Recorded data:
──────────────────────────────

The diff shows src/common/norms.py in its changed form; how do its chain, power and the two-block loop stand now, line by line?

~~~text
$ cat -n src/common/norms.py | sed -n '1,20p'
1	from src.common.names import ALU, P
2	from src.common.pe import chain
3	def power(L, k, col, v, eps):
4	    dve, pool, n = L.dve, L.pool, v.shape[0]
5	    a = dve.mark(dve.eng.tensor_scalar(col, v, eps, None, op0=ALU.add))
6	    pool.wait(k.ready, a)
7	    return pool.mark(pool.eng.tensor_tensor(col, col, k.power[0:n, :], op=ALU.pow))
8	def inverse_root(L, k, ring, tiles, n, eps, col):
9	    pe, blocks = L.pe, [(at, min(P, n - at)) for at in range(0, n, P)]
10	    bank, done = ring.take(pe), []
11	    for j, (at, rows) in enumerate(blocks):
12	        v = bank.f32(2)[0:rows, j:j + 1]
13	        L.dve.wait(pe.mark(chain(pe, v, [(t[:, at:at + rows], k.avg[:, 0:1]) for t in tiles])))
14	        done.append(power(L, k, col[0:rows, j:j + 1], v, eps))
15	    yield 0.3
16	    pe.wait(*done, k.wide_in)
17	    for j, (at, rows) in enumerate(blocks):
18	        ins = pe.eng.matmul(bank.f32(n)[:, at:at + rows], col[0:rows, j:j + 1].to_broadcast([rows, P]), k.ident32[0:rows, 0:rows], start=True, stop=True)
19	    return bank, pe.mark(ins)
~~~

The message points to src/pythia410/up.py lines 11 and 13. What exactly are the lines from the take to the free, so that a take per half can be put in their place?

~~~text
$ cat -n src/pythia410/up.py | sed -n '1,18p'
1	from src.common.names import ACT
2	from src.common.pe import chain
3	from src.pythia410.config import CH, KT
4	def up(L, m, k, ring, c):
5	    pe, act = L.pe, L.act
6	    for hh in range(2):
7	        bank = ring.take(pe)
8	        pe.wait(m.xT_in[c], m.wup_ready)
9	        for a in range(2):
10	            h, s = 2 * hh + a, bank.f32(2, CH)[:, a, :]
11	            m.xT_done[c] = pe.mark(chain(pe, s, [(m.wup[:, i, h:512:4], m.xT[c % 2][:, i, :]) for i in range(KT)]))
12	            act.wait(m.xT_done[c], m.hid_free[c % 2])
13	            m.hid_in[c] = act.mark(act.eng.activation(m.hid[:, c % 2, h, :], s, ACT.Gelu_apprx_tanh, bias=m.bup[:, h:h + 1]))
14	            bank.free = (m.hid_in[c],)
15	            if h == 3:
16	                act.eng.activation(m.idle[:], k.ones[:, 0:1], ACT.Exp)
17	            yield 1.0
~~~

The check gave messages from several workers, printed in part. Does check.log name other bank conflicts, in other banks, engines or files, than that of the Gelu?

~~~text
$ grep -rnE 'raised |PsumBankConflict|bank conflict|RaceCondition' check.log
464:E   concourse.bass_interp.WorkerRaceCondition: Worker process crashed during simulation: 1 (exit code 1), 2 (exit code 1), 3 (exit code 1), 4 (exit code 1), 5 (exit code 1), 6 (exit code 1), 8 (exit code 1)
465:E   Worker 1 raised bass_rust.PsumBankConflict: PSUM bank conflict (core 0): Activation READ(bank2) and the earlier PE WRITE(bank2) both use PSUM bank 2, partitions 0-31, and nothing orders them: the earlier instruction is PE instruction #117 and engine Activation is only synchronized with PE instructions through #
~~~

──────────────────────────────

- [WORK TO COMPLETE]
Return the data in its entirety, exactly as given.

- [ANSWER TO THIS TASK]
The diff shows src/common/norms.py in its changed form; how do its chain, power and the two-block loop stand now, line by line?

~~~text
$ cat -n src/common/norms.py | sed -n '1,20p'
1	from src.common.names import ALU, P
2	from src.common.pe import chain
3	def power(L, k, col, v, eps):
4	    dve, pool, n = L.dve, L.pool, v.shape[0]
5	    a = dve.mark(dve.eng.tensor_scalar(col, v, eps, None, op0=ALU.add))
6	    pool.wait(k.ready, a)
7	    return pool.mark(pool.eng.tensor_tensor(col, col, k.power[0:n, :], op=ALU.pow))
8	def inverse_root(L, k, ring, tiles, n, eps, col):
9	    pe, blocks = L.pe, [(at, min(P, n - at)) for at in range(0, n, P)]
10	    bank, done = ring.take(pe), []
11	    for j, (at, rows) in enumerate(blocks):
12	        v = bank.f32(2)[0:rows, j:j + 1]
13	        L.dve.wait(pe.mark(chain(pe, v, [(t[:, at:at + rows], k.avg[:, 0:1]) for t in tiles])))
14	        done.append(power(L, k, col[0:rows, j:j + 1], v, eps))
15	    yield 0.3
16	    pe.wait(*done, k.wide_in)
17	    for j, (at, rows) in enumerate(blocks):
18	        ins = pe.eng.matmul(bank.f32(n)[:, at:at + rows], col[0:rows, j:j + 1].to_broadcast([rows, P]), k.ident32[0:rows, 0:rows], start=True, stop=True)
19	    return bank, pe.mark(ins)
~~~

The message points to src/pythia410/up.py lines 11 and 13. What exactly are the lines from the take to the free, so that a take per half can be put in their place?

~~~text
$ cat -n src/pythia410/up.py | sed -n '1,18p'
1	from src.common.names import ACT
2	from src.common.pe import chain
3	from src.pythia410.config import CH, KT
4	def up(L, m, k, ring, c):
5	    pe, act = L.pe, L.act
6	    for hh in range(2):
7	        bank = ring.take(pe)
8	        pe.wait(m.xT_in[c], m.wup_ready)
9	        for a in range(2):
10	            h, s = 2 * hh + a, bank.f32(2, CH)[:, a, :]
11	            m.xT_done[c] = pe.mark(chain(pe, s, [(m.wup[:, i, h:512:4], m.xT[c % 2][:, i, :]) for i in range(KT)]))
12	            act.wait(m.xT_done[c], m.hid_free[c % 2])
13	            m.hid_in[c] = act.mark(act.eng.activation(m.hid[:, c % 2, h, :], s, ACT.Gelu_apprx_tanh, bias=m.bup[:, h:h + 1]))
14	            bank.free = (m.hid_in[c],)
15	            if h == 3:
16	                act.eng.activation(m.idle[:], k.ones[:, 0:1], ACT.Exp)
17	            yield 1.0
~~~

The check gave messages from several workers, printed in part. Does check.log name other bank conflicts, in other banks, engines or files, than that of the Gelu?

~~~text
$ grep -rnE 'raised |PsumBankConflict|bank conflict|RaceCondition' check.log
464:E   concourse.bass_interp.WorkerRaceCondition: Worker process crashed during simulation: 1 (exit code 1), 2 (exit code 1), 3 (exit code 1), 4 (exit code 1), 5 (exit code 1), 6 (exit code 1), 8 (exit code 1)
465:E   Worker 1 raised bass_rust.PsumBankConflict: PSUM bank conflict (core 0): Activation READ(bank2) and the earlier PE WRITE(bank2) both use PSUM bank 2, partitions 0-31, and nothing orders them: the earlier instruction is PE instruction #117 and engine Activation is only synchronized with PE instructions through #
~~~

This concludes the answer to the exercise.